● **MATERIALS PROVIDED**:
• • • • •

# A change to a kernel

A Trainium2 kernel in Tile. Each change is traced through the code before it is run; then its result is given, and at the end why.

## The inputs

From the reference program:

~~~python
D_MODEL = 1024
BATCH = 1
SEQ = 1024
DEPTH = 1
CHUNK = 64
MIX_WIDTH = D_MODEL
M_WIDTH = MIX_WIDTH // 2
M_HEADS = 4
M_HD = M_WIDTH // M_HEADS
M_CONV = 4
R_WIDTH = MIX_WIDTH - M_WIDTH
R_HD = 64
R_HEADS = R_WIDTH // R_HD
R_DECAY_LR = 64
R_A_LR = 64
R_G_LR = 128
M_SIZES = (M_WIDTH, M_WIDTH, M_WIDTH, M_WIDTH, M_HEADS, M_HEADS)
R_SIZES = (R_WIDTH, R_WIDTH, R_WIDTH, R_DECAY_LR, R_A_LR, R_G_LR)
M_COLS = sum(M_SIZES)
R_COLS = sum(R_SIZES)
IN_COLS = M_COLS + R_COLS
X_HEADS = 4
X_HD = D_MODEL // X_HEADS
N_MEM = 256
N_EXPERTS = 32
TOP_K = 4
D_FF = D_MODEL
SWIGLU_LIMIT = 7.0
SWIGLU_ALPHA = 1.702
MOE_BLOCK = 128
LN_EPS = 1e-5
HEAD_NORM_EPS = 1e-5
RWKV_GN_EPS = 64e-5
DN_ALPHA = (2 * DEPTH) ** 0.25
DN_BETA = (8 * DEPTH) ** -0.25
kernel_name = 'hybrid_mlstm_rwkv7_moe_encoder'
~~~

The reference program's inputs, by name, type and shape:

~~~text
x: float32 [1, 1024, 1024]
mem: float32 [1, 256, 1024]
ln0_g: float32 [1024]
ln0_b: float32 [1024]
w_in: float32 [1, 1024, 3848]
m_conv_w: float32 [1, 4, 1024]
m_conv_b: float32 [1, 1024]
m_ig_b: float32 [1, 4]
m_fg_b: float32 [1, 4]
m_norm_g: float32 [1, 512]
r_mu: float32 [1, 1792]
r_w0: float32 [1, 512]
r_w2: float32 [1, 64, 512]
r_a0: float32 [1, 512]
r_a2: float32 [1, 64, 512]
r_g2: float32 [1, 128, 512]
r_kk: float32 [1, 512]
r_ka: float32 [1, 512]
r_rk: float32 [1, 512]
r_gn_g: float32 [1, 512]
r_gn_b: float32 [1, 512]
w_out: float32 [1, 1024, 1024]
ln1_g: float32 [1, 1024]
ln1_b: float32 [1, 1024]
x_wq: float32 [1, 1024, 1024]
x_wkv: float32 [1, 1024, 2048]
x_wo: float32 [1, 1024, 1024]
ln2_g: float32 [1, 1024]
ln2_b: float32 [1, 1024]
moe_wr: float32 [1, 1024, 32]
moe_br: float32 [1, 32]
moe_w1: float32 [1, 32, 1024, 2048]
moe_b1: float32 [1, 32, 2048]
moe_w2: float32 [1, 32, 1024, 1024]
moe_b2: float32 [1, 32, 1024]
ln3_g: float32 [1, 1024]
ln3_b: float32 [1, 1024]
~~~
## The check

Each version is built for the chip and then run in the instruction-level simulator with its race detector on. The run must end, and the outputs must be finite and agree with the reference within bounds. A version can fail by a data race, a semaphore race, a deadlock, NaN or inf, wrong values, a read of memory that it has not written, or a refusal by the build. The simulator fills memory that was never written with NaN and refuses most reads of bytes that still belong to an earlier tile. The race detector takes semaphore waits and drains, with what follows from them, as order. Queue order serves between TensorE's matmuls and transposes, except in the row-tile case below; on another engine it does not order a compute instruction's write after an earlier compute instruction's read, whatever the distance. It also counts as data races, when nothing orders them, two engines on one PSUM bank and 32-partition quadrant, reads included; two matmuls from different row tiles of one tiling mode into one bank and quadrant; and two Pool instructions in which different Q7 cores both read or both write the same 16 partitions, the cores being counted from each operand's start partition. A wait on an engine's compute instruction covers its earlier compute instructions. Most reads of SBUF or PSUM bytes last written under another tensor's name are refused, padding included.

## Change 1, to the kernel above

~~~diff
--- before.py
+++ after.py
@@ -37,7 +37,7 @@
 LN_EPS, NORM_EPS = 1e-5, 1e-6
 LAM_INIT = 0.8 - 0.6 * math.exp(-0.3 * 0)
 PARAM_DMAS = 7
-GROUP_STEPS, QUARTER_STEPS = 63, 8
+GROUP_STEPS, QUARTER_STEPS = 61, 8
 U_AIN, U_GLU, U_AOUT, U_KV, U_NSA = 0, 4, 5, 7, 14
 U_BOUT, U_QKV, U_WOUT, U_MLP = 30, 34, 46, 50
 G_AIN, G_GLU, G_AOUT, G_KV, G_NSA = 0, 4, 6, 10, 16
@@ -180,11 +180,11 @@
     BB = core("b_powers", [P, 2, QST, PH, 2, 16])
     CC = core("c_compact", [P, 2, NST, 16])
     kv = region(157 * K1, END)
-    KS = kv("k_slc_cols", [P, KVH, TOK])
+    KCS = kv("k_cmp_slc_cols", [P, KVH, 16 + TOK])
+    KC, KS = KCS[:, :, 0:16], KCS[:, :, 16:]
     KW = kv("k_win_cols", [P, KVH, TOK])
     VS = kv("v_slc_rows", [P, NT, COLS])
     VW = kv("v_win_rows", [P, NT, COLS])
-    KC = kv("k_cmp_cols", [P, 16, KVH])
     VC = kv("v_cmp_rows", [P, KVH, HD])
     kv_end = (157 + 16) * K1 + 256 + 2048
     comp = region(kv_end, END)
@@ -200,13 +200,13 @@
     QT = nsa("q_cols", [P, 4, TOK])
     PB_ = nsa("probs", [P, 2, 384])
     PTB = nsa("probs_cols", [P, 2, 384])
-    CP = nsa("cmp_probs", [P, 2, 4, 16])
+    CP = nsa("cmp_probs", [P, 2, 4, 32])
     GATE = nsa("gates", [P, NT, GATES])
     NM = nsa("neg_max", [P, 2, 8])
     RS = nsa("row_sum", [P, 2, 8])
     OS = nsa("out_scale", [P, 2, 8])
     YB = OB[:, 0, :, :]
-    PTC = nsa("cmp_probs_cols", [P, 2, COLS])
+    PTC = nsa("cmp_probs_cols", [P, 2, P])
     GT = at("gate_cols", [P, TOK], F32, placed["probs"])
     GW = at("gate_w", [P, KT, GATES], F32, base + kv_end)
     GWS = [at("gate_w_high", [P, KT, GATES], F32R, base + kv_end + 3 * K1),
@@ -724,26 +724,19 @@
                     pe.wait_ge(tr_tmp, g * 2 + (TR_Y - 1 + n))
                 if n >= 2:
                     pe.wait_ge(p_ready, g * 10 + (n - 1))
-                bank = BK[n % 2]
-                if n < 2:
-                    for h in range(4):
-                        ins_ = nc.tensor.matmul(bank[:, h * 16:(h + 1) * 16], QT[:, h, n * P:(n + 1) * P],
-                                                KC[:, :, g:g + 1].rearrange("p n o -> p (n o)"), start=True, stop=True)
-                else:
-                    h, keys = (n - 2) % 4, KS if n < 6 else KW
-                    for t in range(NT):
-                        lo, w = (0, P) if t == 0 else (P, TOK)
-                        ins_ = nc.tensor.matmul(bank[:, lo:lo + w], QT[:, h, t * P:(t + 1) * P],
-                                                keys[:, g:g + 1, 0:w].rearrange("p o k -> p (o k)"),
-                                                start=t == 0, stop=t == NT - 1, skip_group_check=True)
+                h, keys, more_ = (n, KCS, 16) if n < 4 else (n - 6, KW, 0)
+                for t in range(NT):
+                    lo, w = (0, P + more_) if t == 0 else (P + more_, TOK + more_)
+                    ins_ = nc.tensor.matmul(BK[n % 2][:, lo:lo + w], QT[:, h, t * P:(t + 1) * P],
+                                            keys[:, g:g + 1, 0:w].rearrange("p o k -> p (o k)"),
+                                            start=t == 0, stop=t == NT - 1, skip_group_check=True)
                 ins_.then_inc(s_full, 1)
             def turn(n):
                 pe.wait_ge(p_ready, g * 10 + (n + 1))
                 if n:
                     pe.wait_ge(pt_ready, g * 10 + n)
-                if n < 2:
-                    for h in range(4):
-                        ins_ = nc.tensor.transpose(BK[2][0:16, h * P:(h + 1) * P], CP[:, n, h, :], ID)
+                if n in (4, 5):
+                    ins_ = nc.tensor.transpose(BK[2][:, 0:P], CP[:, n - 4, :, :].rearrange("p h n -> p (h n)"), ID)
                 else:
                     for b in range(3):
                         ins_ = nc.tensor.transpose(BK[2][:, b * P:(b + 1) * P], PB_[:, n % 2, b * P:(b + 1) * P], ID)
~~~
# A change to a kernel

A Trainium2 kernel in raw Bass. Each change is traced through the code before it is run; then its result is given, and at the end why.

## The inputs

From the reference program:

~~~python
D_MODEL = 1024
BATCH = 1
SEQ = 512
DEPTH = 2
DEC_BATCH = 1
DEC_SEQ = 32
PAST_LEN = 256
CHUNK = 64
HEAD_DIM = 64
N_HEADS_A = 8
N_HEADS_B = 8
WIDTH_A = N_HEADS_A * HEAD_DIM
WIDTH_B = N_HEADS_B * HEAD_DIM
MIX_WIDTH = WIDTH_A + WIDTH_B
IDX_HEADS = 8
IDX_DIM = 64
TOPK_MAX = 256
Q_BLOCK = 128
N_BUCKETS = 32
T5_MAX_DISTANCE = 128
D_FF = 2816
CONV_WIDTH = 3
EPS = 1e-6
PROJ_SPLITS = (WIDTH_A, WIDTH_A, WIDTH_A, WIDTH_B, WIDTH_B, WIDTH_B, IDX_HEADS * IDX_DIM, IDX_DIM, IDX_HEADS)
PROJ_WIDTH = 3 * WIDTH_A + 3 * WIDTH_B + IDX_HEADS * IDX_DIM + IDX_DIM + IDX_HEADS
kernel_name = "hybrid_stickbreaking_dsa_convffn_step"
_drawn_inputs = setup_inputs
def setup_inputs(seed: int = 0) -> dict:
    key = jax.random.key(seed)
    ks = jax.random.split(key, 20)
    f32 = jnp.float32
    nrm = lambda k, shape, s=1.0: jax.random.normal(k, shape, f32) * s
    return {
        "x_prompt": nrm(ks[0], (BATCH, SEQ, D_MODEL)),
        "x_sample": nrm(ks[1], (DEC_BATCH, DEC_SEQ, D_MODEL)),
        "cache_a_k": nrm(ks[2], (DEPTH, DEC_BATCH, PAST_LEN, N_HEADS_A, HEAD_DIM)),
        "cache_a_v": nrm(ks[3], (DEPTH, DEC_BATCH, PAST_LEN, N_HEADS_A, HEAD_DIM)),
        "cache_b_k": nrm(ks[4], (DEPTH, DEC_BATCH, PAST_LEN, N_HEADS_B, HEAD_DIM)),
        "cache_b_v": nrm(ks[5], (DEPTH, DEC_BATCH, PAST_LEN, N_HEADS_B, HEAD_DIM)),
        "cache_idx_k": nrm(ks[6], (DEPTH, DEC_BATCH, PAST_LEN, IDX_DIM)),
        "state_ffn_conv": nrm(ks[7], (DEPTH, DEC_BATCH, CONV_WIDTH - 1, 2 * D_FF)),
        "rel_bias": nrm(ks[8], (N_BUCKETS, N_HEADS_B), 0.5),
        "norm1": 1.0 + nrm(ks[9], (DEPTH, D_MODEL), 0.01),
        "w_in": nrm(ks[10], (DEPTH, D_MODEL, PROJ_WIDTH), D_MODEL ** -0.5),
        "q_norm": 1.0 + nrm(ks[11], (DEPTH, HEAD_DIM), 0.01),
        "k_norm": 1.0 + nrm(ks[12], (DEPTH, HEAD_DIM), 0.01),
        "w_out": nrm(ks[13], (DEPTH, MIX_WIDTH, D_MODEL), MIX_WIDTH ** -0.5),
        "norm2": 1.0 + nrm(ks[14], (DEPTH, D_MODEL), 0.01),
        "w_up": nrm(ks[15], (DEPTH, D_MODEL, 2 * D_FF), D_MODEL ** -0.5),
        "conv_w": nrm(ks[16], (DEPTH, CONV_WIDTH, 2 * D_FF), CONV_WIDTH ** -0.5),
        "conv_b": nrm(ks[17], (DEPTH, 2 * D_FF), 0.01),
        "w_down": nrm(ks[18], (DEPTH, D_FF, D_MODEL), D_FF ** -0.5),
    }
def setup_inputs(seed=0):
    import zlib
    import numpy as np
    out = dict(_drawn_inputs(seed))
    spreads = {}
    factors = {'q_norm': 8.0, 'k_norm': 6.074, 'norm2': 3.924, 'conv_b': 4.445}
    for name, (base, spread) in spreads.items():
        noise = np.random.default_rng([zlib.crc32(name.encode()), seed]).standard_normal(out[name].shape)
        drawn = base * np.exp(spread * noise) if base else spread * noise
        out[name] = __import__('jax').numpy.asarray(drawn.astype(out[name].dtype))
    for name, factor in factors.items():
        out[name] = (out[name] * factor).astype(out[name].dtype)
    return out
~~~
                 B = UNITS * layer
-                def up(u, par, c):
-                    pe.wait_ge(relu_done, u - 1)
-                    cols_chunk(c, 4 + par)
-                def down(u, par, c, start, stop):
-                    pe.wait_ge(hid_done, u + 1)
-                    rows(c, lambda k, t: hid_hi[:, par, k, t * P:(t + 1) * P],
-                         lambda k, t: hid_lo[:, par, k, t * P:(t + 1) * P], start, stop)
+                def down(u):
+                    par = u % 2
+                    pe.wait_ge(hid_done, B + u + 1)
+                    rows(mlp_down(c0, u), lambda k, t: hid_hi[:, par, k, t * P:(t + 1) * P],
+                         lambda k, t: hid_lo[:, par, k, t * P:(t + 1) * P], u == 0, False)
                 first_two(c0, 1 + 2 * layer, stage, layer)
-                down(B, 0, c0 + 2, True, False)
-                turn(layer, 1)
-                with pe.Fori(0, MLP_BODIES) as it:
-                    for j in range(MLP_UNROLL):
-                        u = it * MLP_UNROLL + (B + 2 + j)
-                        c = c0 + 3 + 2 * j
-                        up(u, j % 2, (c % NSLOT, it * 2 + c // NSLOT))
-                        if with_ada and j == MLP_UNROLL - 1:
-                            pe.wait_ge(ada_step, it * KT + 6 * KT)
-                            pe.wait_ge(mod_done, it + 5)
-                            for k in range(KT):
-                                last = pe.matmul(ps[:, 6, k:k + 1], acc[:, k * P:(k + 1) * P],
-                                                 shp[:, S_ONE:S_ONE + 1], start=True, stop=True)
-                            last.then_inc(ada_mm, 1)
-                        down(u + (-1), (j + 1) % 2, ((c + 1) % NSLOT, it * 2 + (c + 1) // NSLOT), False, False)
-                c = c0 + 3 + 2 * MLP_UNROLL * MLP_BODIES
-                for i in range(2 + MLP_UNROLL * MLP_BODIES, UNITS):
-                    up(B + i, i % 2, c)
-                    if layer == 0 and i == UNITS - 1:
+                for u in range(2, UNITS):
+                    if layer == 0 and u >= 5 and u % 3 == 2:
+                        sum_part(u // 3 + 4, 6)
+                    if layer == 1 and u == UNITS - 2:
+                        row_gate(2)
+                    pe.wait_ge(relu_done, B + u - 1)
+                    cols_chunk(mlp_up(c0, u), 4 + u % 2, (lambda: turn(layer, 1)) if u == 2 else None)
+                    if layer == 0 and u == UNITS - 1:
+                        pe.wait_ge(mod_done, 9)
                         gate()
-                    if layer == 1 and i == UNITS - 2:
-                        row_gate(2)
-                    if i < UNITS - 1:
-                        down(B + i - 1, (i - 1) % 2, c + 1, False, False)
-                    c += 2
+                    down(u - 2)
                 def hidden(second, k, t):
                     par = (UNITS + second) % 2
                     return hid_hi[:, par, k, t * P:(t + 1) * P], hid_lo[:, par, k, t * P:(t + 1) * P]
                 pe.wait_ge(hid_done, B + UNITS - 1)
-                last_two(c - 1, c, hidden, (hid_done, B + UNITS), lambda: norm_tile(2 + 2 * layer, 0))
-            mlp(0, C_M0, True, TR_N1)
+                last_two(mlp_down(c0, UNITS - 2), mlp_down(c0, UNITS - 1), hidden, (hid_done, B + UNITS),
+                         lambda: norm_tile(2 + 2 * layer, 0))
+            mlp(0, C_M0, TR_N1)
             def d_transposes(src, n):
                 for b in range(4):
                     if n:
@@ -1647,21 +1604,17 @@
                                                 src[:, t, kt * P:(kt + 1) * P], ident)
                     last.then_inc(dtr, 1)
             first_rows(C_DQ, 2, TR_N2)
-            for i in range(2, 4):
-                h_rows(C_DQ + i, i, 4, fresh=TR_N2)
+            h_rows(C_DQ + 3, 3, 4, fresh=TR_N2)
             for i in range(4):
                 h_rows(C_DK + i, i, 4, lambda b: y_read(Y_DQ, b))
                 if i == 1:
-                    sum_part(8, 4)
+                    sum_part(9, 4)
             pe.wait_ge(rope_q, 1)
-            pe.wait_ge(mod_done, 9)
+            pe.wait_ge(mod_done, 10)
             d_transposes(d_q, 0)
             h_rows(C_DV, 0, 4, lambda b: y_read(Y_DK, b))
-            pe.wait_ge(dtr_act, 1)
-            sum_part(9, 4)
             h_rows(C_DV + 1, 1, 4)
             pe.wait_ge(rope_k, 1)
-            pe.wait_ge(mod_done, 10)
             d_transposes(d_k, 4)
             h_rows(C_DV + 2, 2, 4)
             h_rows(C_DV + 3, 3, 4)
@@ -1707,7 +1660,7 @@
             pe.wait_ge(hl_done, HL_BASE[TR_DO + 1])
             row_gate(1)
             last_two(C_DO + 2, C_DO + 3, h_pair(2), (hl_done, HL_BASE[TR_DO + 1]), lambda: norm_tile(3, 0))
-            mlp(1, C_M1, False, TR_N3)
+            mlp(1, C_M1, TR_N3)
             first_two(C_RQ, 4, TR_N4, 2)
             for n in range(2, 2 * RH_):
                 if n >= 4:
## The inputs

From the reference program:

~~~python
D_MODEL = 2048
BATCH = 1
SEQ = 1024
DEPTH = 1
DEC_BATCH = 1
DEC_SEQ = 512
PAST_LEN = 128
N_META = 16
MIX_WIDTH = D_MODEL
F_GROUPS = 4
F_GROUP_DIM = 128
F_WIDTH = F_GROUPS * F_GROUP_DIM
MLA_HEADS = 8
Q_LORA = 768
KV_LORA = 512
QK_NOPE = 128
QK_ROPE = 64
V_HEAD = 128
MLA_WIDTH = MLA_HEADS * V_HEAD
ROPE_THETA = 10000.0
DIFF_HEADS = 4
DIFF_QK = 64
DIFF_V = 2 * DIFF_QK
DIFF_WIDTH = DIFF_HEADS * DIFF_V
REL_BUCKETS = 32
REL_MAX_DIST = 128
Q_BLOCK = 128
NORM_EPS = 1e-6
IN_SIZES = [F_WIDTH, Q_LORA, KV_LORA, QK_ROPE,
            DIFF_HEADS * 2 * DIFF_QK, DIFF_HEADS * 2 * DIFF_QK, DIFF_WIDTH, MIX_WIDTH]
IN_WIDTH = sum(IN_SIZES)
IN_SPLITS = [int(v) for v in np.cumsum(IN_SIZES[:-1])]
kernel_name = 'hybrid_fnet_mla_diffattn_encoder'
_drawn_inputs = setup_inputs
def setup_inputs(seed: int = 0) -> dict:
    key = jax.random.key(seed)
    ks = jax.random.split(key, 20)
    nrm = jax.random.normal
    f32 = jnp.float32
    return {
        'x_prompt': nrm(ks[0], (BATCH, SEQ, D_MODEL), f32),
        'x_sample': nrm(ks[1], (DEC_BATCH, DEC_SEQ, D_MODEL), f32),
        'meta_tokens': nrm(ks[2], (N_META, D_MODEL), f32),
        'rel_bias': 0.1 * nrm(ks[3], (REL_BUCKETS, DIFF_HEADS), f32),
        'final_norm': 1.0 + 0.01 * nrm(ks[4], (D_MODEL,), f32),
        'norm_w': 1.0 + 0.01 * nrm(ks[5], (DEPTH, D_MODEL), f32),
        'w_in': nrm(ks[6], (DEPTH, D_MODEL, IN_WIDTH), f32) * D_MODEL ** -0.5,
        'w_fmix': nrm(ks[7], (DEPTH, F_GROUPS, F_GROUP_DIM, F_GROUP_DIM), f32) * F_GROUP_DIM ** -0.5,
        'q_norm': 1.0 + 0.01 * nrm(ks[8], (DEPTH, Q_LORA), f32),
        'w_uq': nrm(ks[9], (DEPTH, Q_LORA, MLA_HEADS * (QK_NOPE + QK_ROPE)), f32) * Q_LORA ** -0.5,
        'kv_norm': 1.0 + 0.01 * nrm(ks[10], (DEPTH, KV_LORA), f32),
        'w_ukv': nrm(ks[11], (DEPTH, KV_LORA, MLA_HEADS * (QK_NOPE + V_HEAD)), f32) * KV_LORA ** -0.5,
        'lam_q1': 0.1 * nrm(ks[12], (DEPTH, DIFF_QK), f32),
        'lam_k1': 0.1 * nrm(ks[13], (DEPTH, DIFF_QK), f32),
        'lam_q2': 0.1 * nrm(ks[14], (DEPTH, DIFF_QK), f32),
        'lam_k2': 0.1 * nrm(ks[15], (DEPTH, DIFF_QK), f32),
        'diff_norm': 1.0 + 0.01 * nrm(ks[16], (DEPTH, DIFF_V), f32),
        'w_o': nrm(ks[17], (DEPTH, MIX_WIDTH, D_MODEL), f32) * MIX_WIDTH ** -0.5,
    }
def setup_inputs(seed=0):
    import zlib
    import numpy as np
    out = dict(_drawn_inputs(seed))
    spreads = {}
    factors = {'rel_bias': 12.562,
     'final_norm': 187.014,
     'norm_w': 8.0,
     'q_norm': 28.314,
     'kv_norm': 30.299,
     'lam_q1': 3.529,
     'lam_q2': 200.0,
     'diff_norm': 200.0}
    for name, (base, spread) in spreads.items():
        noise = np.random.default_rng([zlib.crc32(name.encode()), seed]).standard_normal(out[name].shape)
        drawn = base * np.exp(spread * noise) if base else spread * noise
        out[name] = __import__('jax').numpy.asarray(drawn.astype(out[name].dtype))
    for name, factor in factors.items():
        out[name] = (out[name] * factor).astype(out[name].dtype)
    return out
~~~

• • • • •

● **DIRECTIONS**: Starting with the first line of the data above, copy each line exactly until you reach the line with "N_EXPERTS = 32"; include that line as well.

● **RESPONSE AREA**:
# A change to a kernel

A Trainium2 kernel in Tile. Each change is traced through the code before it is run; then its result is given, and at the end why.

## The inputs

From the reference program:

~~~python
D_MODEL = 1024
BATCH = 1
SEQ = 1024
DEPTH = 1
CHUNK = 64
MIX_WIDTH = D_MODEL
M_WIDTH = MIX_WIDTH // 2
M_HEADS = 4
M_HD = M_WIDTH // M_HEADS
M_CONV = 4
R_WIDTH = MIX_WIDTH - M_WIDTH
R_HD = 64
R_HEADS = R_WIDTH // R_HD
R_DECAY_LR = 64
R_A_LR = 64
R_G_LR = 128
M_SIZES = (M_WIDTH, M_WIDTH, M_WIDTH, M_WIDTH, M_HEADS, M_HEADS)
R_SIZES = (R_WIDTH, R_WIDTH, R_WIDTH, R_DECAY_LR, R_A_LR, R_G_LR)
M_COLS = sum(M_SIZES)
R_COLS = sum(R_SIZES)
IN_COLS = M_COLS + R_COLS
X_HEADS = 4
X_HD = D_MODEL // X_HEADS
N_MEM = 256
N_EXPERTS = 32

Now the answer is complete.